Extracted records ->
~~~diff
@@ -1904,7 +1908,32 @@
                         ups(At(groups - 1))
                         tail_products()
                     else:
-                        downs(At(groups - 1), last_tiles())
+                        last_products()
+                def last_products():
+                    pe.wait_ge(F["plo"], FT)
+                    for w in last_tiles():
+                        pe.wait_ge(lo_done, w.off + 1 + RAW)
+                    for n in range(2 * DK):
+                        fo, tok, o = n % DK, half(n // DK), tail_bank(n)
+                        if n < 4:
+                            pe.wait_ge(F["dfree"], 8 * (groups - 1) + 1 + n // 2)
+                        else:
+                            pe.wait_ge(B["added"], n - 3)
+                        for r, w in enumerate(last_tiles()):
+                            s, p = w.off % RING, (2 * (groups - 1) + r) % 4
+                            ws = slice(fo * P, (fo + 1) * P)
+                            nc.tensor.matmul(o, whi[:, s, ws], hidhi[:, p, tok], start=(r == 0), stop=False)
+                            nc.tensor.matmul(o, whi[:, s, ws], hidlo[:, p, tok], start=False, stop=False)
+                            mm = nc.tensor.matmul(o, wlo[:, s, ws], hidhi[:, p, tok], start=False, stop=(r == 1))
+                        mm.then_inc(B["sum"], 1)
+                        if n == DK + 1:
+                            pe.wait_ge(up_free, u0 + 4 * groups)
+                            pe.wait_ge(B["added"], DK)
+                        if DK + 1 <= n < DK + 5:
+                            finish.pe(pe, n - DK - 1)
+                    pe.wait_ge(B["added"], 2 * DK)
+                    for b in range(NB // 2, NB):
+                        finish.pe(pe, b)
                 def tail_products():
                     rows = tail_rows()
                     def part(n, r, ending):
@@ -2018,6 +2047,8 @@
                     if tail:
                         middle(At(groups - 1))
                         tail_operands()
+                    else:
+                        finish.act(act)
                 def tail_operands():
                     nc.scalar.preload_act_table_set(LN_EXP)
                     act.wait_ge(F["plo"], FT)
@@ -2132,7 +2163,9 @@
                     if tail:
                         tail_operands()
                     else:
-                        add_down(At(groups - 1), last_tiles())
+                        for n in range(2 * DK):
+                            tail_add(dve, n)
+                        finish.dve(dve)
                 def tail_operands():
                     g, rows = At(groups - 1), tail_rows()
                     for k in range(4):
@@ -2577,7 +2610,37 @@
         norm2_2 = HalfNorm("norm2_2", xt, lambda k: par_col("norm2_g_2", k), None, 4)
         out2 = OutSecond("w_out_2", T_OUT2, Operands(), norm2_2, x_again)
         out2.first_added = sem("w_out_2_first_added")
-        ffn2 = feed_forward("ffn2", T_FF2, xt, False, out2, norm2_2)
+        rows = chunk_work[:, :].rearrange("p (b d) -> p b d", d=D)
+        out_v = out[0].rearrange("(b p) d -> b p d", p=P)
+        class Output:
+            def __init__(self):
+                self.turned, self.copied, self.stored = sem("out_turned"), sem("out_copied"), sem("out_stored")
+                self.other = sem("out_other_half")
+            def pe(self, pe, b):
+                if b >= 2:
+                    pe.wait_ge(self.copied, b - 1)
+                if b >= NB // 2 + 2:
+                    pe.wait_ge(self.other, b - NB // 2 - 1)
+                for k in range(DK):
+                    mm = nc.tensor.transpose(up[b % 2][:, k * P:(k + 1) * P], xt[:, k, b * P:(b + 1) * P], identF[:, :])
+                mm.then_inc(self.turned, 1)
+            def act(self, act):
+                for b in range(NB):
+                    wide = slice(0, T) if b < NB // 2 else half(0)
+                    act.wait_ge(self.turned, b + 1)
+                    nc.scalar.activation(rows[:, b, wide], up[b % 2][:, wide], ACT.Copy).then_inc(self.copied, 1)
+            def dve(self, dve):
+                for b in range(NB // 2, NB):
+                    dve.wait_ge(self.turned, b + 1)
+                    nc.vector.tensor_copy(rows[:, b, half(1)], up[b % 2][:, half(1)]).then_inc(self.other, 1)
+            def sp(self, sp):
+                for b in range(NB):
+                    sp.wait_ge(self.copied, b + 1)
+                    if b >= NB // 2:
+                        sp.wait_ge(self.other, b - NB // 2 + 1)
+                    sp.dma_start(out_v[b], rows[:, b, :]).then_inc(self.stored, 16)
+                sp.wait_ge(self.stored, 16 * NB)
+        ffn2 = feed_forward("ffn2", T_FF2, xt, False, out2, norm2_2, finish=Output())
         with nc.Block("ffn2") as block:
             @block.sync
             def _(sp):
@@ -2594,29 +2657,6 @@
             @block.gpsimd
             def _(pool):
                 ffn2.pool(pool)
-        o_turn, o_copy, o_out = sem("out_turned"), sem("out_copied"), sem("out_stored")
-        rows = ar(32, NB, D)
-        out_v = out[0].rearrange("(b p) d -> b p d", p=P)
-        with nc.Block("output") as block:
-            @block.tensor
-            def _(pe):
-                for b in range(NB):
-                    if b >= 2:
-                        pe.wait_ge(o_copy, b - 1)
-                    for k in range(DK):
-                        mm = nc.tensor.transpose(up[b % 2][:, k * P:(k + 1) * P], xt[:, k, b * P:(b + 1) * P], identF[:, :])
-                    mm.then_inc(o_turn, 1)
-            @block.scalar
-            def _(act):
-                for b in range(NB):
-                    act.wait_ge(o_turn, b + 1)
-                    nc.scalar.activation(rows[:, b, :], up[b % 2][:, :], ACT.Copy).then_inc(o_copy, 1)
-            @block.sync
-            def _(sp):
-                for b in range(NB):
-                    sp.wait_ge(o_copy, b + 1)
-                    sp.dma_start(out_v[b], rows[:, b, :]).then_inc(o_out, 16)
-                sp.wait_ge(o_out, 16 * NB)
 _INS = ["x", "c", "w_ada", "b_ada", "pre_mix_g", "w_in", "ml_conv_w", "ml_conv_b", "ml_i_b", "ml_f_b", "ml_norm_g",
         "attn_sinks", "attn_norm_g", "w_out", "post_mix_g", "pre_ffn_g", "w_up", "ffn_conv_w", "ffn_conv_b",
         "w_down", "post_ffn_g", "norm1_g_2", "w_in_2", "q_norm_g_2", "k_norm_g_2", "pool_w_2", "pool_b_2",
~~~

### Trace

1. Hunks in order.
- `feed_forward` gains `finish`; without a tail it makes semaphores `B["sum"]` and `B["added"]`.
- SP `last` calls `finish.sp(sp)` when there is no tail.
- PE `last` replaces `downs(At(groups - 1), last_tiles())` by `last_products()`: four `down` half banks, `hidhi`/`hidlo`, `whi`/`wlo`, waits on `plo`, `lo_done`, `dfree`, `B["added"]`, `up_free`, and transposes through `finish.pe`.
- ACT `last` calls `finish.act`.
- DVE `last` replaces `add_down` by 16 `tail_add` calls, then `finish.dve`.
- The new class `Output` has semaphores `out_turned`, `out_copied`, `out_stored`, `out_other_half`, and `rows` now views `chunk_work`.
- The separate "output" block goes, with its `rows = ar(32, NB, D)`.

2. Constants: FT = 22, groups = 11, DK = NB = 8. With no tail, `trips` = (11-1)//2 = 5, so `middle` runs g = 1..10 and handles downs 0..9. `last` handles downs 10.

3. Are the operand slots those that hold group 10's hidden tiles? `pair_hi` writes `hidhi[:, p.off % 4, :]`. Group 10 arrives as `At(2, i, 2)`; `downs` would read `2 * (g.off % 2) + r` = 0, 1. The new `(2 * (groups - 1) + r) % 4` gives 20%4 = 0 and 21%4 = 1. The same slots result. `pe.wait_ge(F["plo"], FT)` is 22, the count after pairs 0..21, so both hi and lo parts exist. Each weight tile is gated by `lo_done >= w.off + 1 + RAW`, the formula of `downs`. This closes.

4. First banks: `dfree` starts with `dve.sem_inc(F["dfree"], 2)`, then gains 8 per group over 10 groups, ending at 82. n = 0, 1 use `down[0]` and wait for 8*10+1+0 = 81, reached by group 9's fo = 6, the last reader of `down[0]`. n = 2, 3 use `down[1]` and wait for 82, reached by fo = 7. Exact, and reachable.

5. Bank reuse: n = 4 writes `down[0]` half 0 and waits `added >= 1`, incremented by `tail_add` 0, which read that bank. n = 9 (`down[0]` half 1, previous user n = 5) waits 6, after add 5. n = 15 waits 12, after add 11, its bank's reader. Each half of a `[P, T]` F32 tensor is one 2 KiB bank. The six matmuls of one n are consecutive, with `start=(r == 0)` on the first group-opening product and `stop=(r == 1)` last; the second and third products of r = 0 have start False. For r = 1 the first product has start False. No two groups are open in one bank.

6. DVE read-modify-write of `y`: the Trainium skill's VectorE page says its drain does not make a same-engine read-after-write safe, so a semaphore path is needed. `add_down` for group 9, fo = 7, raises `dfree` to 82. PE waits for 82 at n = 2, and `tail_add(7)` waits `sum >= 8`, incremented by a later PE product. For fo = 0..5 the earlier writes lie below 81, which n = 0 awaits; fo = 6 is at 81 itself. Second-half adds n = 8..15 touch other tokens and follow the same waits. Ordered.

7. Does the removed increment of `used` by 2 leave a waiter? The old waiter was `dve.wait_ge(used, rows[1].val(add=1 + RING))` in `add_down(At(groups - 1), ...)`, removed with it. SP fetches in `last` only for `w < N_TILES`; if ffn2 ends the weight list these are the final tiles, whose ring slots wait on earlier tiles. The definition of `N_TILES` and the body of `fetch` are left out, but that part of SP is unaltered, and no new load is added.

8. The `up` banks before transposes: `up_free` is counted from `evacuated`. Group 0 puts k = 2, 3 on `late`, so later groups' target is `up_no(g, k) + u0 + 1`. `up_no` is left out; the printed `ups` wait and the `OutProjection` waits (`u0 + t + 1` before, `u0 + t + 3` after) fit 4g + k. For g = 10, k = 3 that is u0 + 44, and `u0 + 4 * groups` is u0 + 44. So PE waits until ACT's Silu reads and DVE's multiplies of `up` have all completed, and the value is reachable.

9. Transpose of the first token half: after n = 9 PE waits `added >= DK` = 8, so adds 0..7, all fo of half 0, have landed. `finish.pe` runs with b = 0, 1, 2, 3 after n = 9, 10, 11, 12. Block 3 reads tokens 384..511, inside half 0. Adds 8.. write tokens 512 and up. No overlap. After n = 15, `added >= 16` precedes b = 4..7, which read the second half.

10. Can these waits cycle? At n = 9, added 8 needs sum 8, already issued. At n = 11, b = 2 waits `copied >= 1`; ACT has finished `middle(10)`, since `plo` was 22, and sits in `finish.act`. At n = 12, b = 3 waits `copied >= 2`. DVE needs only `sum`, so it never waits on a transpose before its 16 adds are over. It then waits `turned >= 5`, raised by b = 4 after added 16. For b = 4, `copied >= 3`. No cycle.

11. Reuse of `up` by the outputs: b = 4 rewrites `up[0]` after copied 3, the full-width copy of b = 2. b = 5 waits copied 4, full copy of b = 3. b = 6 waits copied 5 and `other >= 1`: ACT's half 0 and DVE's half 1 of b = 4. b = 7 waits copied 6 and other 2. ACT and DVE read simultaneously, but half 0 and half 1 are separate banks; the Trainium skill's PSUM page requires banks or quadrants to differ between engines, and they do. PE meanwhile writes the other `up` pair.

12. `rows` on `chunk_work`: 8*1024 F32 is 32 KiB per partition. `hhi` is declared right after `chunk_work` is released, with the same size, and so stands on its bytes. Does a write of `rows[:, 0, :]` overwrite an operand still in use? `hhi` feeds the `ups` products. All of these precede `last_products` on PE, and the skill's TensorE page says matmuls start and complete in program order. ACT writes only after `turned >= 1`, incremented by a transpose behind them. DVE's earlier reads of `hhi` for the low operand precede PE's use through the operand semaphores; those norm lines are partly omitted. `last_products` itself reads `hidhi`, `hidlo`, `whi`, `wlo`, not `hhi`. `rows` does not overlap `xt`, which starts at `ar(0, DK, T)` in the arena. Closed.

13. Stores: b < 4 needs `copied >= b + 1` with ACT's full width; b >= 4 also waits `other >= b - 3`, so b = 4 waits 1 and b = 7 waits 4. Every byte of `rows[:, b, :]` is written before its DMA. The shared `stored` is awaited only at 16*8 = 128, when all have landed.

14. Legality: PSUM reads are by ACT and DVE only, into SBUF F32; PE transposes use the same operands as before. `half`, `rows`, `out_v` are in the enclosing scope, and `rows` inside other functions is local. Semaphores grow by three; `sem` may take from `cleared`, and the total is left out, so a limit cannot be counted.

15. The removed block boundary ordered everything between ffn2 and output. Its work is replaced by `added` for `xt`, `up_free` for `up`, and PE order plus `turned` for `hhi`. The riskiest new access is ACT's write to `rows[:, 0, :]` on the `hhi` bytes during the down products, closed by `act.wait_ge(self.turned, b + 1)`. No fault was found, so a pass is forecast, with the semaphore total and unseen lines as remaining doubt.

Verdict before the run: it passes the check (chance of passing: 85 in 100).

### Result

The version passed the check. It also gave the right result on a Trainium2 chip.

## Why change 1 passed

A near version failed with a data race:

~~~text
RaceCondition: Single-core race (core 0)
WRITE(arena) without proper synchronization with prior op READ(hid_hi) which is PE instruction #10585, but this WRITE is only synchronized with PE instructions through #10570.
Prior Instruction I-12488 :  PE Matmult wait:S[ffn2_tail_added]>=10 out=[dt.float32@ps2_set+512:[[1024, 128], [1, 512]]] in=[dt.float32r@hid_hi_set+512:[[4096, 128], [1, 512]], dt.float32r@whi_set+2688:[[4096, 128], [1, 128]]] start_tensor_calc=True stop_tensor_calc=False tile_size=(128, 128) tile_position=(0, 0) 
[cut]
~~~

Problem to work on ->
Using the data above, reproduce exactly the lines from the line that contains "1. Hunks in order." through the line that contains "is no tail.", including both.

Task output ->
1. Hunks in order.
- `feed_forward` gains `finish`; without a tail it makes semaphores `B["sum"]` and `B["added"]`.
- SP `last` calls `finish.sp(sp)` when there is no tail.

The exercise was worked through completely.